--- AIM OF THE TASK ---
Return, from the listing below, each line where the word "sample" appears.

-- Opening Marker --

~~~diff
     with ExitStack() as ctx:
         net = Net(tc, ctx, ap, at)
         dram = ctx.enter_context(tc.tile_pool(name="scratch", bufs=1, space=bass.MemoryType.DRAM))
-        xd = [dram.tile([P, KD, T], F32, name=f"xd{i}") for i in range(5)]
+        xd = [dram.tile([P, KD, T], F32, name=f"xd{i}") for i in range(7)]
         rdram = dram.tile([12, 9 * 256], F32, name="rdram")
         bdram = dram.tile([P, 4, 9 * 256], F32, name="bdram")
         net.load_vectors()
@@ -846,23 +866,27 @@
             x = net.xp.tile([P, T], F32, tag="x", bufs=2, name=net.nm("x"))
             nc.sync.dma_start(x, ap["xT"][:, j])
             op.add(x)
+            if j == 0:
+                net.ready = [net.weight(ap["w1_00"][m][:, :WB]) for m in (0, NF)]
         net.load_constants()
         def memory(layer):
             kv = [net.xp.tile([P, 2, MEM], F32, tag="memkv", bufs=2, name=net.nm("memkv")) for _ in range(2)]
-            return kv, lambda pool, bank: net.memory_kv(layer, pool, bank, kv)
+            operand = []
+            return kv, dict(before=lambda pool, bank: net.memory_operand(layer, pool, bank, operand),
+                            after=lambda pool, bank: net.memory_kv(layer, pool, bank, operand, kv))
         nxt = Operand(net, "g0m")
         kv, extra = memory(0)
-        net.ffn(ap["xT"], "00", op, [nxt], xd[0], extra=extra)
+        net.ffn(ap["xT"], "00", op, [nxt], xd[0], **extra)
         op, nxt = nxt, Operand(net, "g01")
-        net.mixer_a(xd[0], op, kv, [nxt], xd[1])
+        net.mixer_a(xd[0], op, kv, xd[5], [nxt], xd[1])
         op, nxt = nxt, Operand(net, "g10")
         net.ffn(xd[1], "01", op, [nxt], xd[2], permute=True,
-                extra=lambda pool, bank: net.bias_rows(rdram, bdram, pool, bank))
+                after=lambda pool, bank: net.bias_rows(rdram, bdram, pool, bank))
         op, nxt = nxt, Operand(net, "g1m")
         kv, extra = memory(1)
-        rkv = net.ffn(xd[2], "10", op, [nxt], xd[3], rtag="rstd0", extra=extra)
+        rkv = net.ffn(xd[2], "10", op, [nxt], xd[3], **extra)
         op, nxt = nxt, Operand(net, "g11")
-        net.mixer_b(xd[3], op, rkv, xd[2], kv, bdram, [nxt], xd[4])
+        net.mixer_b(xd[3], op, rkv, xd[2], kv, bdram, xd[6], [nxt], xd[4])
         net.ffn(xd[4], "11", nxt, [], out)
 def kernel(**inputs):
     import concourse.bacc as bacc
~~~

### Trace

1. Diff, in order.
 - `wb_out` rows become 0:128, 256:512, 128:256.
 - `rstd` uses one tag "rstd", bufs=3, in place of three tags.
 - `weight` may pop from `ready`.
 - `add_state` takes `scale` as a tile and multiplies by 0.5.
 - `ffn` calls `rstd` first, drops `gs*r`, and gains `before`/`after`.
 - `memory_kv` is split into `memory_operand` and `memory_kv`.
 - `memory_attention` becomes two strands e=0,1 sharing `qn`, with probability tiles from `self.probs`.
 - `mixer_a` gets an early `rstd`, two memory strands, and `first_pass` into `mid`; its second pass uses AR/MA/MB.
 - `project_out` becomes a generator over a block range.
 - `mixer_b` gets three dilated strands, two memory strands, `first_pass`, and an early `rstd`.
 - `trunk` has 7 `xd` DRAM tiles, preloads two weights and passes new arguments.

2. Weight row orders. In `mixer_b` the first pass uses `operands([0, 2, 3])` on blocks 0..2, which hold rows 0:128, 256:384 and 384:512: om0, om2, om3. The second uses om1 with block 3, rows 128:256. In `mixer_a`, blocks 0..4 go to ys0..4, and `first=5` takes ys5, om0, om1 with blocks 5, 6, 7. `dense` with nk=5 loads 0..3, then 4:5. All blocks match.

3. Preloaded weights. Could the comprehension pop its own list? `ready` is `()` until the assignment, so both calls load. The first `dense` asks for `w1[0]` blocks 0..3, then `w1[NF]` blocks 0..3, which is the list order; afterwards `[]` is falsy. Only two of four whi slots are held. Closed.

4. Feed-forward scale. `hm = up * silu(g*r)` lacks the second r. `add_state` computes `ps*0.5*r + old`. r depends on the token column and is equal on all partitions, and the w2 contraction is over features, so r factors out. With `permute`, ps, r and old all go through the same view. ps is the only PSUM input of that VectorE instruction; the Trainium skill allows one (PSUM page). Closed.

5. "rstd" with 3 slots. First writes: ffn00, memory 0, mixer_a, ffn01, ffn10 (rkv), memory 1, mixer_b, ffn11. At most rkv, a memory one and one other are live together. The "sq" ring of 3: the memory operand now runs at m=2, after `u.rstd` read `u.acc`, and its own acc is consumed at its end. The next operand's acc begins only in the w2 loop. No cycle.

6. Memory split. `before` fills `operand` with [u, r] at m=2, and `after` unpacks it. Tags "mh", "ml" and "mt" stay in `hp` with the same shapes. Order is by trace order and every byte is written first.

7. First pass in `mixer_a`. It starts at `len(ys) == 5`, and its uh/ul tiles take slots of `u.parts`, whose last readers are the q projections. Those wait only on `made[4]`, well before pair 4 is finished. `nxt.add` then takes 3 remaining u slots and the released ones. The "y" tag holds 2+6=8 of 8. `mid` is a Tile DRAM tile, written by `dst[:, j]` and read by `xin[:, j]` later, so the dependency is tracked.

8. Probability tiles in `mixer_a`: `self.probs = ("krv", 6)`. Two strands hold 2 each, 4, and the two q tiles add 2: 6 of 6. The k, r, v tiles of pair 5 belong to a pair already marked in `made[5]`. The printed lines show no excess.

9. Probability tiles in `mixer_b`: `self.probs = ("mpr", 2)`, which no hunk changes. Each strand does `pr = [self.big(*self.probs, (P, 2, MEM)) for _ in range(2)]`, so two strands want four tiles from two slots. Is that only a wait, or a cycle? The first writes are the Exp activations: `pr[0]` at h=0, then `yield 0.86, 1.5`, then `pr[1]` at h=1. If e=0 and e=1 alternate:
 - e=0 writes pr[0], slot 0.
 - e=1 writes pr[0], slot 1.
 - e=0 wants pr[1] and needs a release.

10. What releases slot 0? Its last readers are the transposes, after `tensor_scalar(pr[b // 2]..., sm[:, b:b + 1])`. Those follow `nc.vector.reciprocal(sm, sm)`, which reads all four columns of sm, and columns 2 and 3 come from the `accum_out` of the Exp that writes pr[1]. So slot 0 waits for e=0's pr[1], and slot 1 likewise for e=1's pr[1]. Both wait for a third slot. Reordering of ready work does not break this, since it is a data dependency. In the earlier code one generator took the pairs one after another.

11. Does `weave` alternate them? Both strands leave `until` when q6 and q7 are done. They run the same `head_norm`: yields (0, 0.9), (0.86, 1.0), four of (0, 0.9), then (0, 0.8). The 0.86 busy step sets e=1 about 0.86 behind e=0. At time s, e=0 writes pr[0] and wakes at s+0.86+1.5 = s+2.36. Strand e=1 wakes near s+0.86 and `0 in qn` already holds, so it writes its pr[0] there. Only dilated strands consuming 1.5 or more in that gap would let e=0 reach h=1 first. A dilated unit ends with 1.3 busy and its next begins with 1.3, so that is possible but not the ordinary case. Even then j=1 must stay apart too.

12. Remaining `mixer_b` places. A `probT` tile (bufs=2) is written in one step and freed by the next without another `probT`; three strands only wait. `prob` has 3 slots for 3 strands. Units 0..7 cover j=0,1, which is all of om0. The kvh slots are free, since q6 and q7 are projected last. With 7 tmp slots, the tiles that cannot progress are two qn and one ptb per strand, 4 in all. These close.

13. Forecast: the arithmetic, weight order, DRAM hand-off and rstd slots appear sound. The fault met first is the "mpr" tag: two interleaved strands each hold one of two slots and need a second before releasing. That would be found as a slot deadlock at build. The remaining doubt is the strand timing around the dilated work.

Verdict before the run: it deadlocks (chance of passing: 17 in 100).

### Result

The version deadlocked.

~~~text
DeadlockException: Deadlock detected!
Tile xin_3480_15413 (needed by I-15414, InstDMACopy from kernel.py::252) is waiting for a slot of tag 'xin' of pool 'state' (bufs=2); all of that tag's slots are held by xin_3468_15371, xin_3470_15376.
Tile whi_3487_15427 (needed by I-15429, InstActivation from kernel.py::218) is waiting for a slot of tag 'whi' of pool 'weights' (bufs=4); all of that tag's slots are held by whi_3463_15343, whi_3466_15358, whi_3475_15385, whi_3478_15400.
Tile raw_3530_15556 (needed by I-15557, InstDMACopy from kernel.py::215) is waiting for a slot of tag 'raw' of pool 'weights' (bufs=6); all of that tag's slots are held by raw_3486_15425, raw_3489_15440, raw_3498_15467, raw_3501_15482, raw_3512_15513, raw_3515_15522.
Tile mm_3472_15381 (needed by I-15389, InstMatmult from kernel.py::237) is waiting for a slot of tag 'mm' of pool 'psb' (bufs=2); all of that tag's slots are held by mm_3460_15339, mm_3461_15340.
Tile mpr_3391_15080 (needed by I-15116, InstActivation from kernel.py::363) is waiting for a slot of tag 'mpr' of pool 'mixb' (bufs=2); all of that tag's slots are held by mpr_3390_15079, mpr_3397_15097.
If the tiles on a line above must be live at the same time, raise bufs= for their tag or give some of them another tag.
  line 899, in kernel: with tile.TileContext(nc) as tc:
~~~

-- Closing Marker --
-- Opening Marker --

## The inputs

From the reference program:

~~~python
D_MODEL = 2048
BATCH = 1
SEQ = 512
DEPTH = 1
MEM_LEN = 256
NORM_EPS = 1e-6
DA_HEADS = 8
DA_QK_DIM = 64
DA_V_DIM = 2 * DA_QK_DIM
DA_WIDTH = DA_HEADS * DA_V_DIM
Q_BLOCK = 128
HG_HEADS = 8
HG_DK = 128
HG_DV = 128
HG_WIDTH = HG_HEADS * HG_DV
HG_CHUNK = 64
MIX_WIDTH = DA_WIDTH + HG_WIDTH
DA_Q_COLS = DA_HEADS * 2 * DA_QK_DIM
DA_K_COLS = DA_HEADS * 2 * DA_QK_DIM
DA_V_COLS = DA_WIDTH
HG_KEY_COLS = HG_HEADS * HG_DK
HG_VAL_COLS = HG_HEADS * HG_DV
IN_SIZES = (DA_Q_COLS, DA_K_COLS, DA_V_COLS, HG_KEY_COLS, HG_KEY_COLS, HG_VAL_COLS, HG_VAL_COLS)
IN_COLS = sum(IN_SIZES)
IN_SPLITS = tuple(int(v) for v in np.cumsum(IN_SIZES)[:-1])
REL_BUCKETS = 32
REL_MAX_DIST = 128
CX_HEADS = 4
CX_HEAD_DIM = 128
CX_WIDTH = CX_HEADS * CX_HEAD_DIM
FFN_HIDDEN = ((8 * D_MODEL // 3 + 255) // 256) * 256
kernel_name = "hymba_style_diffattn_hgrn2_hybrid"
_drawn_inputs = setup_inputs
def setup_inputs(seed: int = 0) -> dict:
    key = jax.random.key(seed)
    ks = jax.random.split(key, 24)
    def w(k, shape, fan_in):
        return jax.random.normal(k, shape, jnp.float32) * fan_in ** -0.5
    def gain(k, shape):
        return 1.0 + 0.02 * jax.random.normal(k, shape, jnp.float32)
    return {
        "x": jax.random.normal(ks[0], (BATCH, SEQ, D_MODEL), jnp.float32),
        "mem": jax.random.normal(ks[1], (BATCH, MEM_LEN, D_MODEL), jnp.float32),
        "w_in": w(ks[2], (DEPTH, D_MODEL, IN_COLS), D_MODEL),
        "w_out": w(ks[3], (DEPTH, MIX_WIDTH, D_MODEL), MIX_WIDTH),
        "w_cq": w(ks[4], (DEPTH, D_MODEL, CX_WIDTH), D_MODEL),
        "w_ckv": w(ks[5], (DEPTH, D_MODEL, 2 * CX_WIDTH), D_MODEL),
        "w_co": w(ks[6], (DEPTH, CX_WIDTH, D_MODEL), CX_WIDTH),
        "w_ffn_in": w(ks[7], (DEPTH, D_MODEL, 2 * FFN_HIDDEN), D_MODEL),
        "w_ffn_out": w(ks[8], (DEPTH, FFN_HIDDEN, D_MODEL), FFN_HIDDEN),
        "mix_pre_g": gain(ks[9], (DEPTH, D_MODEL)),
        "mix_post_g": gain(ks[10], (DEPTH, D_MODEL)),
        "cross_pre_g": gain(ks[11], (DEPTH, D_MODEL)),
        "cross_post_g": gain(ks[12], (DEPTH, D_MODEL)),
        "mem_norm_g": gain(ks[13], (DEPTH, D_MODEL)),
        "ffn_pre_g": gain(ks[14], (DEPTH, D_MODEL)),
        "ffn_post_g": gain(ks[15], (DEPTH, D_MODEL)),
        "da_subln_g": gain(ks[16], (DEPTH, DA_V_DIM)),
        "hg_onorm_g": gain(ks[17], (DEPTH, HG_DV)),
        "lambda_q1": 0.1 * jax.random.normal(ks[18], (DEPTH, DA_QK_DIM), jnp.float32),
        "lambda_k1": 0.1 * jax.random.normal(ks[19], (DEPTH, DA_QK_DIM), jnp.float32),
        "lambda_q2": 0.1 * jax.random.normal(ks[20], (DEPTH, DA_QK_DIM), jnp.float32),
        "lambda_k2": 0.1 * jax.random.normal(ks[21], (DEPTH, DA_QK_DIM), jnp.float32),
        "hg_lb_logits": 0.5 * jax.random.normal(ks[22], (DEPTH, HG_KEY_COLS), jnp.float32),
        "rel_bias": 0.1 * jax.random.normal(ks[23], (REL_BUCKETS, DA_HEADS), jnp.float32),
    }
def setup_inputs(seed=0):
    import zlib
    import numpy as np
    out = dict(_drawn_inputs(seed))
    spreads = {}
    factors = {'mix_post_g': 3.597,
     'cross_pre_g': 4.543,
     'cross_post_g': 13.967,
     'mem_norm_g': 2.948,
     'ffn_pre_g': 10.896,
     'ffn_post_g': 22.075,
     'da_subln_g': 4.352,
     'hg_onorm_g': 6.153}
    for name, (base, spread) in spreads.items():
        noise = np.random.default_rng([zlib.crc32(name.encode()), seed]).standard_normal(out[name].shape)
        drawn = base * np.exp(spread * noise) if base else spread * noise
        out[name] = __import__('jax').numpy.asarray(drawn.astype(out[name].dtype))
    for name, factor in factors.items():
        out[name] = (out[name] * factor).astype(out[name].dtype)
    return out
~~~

-- Closing Marker --
-- Opening Marker --

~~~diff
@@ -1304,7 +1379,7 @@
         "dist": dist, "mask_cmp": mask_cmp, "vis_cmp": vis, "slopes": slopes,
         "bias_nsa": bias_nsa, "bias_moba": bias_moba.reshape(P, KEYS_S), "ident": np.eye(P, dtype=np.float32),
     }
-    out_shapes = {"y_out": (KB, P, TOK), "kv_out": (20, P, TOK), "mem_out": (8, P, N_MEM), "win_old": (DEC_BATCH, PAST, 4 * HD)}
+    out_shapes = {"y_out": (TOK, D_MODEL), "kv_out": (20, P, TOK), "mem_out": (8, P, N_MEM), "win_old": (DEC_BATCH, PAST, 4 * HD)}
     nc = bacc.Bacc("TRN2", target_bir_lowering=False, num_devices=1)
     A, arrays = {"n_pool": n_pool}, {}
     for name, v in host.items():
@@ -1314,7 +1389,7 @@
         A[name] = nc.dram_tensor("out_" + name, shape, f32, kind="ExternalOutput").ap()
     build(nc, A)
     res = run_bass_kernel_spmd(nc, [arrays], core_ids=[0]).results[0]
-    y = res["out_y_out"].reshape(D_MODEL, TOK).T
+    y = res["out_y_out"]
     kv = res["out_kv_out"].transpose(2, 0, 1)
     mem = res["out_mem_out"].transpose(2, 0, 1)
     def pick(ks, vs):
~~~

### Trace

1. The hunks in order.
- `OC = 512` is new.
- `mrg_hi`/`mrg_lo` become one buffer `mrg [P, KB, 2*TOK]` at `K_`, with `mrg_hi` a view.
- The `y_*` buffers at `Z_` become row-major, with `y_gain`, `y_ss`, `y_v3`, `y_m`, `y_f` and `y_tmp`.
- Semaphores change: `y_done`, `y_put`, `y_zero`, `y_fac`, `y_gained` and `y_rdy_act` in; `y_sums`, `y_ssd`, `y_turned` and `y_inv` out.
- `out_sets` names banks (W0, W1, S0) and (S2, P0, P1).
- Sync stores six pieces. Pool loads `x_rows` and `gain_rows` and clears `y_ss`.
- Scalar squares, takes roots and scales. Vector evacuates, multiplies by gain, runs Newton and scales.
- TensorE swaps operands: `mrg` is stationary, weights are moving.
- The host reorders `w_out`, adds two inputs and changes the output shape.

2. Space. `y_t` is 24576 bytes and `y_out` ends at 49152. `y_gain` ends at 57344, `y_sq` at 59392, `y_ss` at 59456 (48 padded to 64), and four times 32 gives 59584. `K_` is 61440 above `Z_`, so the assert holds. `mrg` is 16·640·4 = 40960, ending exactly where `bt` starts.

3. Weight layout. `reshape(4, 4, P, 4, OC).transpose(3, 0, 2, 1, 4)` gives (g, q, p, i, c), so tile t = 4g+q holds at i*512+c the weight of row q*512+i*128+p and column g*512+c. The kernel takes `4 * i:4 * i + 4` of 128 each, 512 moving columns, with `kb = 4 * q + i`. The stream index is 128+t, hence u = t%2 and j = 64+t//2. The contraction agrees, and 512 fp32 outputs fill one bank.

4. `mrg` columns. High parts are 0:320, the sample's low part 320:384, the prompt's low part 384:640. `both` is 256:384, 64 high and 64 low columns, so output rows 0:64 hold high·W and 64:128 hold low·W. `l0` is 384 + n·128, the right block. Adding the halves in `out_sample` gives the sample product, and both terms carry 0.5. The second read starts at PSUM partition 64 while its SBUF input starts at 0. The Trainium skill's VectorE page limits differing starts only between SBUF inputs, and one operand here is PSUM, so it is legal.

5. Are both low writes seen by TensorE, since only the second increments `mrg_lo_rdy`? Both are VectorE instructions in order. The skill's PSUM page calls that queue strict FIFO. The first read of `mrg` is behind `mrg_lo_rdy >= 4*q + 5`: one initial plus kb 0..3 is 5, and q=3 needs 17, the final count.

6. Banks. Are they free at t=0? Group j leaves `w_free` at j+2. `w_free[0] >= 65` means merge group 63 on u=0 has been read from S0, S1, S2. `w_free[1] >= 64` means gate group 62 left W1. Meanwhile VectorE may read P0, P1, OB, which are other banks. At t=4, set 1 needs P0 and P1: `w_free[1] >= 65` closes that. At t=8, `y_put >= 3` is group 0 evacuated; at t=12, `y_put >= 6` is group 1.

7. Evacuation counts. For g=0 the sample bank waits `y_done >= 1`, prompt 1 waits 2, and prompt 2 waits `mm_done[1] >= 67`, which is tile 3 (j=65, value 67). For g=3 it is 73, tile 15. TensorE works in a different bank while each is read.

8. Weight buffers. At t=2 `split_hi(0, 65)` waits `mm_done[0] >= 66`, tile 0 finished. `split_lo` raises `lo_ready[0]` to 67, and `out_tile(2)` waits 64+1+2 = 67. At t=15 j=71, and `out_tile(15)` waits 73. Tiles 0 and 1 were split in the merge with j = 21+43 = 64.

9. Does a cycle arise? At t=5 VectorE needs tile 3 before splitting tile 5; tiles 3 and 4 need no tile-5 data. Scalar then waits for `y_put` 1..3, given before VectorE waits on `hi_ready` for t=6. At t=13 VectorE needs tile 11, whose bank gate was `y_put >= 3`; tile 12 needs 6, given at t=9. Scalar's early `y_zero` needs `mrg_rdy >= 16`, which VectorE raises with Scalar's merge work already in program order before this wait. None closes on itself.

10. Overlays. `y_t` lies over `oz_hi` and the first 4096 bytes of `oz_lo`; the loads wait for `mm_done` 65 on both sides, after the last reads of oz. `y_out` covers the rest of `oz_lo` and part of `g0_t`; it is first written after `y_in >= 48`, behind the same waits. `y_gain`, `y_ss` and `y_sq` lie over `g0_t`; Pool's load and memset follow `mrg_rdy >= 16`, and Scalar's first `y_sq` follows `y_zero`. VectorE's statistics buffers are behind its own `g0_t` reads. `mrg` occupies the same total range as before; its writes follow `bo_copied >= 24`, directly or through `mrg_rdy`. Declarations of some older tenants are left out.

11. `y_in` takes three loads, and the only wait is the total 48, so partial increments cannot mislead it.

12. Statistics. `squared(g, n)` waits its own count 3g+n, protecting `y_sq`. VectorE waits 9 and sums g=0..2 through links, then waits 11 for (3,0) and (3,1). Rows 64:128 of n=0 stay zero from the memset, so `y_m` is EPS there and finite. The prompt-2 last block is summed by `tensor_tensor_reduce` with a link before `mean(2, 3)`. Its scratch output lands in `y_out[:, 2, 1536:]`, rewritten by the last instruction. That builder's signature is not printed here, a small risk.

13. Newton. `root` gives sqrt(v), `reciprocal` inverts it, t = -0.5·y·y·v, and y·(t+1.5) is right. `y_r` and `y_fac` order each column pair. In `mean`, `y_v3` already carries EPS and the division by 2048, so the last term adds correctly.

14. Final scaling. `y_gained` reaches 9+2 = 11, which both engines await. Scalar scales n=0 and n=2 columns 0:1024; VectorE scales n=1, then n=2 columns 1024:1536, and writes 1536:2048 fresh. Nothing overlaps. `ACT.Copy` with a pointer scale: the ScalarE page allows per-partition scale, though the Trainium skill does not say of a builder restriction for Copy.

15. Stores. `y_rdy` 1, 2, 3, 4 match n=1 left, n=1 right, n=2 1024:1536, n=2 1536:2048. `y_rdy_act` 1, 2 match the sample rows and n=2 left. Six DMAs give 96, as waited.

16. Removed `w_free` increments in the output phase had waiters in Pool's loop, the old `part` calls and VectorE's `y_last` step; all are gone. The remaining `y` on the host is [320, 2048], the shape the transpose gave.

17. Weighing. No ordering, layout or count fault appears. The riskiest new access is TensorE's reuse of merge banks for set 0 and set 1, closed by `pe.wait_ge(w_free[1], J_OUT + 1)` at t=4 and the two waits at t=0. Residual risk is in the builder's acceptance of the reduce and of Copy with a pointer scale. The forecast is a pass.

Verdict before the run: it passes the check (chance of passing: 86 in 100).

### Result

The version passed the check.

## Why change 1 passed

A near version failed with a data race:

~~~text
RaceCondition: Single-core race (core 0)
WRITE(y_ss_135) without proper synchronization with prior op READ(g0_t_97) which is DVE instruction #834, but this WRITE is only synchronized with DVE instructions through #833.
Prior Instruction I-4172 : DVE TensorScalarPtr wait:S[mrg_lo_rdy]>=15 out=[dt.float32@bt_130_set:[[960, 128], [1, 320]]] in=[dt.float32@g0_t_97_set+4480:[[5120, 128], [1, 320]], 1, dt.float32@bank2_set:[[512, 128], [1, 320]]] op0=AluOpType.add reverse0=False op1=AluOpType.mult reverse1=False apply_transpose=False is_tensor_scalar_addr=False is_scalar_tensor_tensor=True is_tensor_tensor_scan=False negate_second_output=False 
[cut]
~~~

-- Closing Marker --

--- RESPONSE AREA ---
4. `mrg` columns. High parts are 0:320, the sample's low part 320:384, the prompt's low part 384:640. `both` is 256:384, 64 high and 64 low columns, so output rows 0:64 hold high·W and 64:128 hold low·W. `l0` is 384 + n·128, the right block. Adding the halves in `out_sample` gives the sample product, and both terms carry 0.5. The second read starts at PSUM partition 64 while its SBUF input starts at 0. The Trainium skill's VectorE page limits differing starts only between SBUF inputs, and one operand here is PSUM, so it is legal.
7. Evacuation counts. For g=0 the sample bank waits `y_done >= 1`, prompt 1 waits 2, and prompt 2 waits `mm_done[1] >= 67`, which is tile 3 (j=65, value 67). For g=3 it is 73, tile 15. TensorE works in a different bank while each is read.
15. Stores. `y_rdy` 1, 2, 3, 4 match n=1 left, n=1 right, n=2 1024:1536, n=2 1536:2048. `y_rdy_act` 1, 2 match the sample rows and n=2 left. Six DMAs give 96, as waited.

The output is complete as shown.